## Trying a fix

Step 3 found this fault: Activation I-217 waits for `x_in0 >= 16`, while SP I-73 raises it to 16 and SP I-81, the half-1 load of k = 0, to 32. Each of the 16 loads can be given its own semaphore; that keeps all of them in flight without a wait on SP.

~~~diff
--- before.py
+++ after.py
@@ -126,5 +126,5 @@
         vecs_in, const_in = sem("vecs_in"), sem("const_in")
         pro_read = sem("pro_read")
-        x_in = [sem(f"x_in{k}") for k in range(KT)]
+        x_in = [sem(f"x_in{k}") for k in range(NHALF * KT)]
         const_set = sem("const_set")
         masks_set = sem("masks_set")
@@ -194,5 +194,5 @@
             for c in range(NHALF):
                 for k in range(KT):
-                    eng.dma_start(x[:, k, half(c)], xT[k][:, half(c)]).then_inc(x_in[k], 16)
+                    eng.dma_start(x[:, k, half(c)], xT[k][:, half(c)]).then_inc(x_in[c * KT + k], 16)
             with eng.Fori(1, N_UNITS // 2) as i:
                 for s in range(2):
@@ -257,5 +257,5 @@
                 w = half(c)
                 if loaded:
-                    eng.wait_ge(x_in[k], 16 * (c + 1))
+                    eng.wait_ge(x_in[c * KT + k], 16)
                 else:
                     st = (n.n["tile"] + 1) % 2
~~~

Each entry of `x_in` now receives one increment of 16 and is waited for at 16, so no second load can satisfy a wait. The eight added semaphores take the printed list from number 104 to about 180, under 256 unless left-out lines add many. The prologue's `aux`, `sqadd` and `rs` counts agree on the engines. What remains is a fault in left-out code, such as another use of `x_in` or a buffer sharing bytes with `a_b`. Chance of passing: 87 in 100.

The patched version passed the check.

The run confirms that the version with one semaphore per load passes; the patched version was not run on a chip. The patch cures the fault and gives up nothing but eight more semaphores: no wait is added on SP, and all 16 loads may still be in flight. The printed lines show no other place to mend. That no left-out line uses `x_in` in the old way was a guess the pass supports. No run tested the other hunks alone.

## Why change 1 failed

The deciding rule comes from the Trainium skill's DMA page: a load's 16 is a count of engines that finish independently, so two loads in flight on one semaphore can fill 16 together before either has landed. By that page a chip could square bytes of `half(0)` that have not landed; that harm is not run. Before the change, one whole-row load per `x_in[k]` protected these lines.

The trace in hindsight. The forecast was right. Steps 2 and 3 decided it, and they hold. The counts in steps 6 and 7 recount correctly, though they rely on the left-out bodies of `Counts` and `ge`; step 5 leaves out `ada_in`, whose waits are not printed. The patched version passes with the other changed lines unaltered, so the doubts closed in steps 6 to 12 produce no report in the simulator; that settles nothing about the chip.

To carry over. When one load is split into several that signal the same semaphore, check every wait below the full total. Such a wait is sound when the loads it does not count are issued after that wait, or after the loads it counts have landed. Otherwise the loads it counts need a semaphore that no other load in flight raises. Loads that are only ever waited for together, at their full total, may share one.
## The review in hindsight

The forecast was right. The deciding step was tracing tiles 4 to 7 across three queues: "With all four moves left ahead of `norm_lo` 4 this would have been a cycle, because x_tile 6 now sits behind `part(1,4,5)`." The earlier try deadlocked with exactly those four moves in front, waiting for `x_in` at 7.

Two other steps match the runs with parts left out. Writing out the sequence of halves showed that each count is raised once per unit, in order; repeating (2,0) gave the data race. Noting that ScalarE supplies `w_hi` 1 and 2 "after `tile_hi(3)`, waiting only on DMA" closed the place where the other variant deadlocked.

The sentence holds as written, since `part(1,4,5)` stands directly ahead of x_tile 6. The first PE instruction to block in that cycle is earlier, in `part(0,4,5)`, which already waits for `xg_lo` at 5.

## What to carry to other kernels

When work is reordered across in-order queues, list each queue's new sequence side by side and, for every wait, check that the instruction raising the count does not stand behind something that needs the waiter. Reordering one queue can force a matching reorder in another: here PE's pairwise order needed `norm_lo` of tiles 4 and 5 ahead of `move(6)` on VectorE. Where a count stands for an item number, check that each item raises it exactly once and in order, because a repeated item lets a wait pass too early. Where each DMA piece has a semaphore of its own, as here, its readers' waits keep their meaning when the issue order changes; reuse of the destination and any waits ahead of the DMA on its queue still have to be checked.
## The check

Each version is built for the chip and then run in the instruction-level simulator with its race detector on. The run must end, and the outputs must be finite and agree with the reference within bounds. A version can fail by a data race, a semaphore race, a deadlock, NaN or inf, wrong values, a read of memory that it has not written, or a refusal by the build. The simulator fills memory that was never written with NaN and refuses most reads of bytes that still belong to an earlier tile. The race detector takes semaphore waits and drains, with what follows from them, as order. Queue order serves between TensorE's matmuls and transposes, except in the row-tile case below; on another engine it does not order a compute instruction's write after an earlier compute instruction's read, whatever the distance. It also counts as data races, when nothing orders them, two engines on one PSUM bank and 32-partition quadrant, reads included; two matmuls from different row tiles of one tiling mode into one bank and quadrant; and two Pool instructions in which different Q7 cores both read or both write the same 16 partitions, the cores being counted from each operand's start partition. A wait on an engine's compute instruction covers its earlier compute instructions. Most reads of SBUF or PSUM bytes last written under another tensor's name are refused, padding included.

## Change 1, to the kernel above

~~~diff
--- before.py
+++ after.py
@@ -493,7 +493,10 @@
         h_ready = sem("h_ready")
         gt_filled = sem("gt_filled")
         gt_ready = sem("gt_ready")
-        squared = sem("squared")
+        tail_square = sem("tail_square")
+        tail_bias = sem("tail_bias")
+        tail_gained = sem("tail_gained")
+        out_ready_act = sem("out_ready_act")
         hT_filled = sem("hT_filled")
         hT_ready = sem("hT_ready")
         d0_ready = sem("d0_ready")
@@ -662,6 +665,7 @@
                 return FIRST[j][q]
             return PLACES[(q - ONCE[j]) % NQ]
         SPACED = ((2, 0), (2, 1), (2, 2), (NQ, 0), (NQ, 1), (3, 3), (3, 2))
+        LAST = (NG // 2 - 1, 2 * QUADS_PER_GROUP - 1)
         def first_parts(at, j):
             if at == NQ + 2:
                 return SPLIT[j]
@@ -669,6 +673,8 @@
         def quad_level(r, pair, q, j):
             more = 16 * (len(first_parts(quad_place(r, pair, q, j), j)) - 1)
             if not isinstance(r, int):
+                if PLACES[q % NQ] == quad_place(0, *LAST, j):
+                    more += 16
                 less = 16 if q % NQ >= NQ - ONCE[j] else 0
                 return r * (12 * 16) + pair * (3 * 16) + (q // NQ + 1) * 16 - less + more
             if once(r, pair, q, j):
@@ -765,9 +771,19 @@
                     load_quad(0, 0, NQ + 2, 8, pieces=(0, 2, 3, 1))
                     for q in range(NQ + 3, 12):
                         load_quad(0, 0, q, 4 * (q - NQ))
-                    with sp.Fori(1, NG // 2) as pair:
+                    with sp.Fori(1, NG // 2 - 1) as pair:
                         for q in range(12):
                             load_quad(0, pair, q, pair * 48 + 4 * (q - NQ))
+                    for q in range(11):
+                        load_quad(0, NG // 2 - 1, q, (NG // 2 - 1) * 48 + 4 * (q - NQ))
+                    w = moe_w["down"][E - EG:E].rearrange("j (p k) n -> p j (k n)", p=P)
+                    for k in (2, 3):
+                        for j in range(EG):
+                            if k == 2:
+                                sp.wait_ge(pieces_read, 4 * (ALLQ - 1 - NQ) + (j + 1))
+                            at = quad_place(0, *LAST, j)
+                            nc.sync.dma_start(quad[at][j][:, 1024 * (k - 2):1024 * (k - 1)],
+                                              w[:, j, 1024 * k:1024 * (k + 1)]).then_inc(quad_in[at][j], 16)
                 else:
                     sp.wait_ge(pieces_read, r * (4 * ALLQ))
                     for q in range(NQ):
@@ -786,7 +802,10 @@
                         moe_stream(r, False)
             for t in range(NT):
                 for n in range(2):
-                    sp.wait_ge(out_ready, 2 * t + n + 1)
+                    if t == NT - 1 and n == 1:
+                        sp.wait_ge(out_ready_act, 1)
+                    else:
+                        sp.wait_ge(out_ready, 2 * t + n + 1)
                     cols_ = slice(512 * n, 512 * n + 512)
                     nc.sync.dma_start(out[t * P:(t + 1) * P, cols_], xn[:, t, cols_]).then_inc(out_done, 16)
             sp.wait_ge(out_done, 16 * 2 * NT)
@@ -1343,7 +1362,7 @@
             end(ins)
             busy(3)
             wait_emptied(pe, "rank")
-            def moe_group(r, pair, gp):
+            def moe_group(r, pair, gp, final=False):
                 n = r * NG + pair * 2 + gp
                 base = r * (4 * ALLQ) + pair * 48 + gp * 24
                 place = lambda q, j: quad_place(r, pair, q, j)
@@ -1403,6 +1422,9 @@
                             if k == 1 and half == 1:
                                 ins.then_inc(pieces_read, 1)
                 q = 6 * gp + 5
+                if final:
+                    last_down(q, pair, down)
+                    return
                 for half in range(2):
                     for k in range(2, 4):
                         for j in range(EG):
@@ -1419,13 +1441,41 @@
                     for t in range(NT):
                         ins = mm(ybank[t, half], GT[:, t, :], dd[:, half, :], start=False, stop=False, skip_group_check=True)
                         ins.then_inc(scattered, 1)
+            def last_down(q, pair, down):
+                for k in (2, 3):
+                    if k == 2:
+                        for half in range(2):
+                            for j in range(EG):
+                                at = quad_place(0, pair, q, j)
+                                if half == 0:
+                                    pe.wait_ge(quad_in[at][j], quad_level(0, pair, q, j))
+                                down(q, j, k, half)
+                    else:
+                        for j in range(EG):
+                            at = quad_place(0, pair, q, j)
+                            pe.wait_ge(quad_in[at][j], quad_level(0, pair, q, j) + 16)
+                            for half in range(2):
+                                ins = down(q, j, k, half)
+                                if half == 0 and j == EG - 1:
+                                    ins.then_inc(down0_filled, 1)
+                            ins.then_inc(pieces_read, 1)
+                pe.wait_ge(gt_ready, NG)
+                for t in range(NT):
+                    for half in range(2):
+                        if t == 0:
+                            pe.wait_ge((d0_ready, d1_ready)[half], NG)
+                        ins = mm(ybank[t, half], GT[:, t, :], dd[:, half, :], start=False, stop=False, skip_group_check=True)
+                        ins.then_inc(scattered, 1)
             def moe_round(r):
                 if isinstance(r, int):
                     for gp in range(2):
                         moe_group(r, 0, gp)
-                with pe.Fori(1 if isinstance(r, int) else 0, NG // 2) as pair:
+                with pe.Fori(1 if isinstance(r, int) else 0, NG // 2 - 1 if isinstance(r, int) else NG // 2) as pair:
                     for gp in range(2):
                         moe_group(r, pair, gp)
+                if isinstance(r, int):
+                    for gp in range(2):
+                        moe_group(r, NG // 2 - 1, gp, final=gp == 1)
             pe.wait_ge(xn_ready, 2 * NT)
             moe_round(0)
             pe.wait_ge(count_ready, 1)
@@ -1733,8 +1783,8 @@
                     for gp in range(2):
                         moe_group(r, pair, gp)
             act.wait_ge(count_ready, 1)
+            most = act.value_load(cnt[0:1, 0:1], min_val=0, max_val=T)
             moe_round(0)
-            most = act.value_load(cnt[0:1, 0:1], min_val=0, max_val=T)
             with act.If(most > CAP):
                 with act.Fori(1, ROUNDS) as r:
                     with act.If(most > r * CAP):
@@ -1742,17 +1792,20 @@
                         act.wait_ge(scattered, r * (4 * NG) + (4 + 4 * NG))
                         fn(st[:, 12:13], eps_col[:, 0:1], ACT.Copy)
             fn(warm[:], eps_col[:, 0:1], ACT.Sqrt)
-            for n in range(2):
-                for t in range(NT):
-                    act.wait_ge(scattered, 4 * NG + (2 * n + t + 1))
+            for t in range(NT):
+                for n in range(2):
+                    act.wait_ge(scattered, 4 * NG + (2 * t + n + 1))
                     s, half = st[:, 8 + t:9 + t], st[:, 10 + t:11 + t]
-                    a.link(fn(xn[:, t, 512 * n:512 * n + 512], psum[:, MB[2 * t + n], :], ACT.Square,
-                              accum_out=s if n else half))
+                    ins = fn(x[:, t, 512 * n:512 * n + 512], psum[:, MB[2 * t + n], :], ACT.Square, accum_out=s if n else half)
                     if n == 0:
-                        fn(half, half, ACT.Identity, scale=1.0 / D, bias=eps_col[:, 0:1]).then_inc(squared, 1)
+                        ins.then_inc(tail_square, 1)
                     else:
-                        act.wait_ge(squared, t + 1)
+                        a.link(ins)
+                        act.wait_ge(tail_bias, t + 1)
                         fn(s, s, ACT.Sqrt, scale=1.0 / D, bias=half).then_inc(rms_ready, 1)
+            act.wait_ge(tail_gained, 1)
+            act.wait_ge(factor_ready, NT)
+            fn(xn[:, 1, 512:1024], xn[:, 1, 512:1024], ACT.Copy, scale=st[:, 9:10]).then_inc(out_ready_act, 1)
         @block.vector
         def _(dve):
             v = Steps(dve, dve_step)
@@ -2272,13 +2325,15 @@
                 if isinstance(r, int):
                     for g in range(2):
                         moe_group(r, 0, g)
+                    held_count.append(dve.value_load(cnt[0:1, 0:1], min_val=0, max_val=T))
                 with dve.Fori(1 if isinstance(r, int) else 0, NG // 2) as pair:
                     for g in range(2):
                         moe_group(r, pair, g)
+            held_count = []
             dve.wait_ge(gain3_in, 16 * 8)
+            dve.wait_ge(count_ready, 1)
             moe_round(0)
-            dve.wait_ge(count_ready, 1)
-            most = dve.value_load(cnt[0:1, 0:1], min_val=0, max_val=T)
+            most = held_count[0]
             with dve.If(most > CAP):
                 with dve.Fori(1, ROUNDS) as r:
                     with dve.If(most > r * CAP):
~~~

_Brief:_ When the word "only" shows up in a line of the entries, report that line.

_Task output:_
To carry over. When one load is split into several that signal the same semaphore, check every wait below the full total. Such a wait is sound when the loads it does not count are issued after that wait, or after the loads it counts have landed. Otherwise the loads it counts need a semaphore that no other load in flight raises. Loads that are only ever waited for together, at their full total, may share one.
Two other steps match the runs with parts left out. Writing out the sequence of halves showed that each count is raised once per unit, in order; repeating (2,0) gave the data race. Noting that ScalarE supplies `w_hi` 1 and 2 "after `tile_hi(3)`, waiting only on DMA" closed the place where the other variant deadlocked.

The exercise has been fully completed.